Stored data

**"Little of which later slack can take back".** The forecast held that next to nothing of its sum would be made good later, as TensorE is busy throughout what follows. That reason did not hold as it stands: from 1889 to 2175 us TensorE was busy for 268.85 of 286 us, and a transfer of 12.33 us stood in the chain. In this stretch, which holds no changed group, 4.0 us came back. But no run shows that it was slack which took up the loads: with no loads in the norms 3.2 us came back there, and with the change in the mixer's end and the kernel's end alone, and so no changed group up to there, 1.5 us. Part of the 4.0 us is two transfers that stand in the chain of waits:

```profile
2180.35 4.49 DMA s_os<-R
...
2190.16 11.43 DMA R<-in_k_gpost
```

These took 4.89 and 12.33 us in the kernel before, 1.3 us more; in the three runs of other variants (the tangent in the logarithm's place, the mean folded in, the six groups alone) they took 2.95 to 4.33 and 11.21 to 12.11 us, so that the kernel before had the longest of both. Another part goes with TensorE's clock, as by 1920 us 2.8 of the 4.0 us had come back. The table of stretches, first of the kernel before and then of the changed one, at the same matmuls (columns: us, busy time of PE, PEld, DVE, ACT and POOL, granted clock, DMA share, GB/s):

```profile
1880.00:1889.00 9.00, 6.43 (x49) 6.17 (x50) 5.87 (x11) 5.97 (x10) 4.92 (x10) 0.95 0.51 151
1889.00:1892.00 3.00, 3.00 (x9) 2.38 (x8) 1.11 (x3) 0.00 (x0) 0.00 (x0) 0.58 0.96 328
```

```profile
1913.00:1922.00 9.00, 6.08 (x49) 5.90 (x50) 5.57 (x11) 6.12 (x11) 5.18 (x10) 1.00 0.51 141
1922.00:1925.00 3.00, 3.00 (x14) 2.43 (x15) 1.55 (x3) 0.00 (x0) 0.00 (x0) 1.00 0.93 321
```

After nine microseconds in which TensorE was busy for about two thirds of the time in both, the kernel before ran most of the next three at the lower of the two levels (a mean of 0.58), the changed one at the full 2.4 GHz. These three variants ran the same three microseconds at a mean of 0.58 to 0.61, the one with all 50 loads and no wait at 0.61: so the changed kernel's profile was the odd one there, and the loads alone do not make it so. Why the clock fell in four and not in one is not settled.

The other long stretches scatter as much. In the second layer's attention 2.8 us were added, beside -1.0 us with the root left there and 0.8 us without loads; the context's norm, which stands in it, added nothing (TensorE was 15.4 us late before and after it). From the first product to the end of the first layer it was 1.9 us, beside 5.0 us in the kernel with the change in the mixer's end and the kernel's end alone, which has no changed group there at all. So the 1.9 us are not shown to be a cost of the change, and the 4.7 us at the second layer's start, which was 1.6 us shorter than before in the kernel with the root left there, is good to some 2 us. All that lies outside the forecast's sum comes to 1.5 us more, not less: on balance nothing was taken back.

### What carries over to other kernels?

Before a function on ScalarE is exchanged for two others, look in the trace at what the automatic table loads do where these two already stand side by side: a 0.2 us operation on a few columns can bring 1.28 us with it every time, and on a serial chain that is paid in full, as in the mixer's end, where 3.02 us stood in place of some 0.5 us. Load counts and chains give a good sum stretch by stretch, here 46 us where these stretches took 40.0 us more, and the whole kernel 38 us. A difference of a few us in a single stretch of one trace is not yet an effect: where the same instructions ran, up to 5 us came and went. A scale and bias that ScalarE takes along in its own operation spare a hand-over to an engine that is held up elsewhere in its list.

**TASK STATEMENT:** In the entries above, count the lines that include "some" and write nothing but that number.

**SOLUTION TO THIS PROBLEM:** 2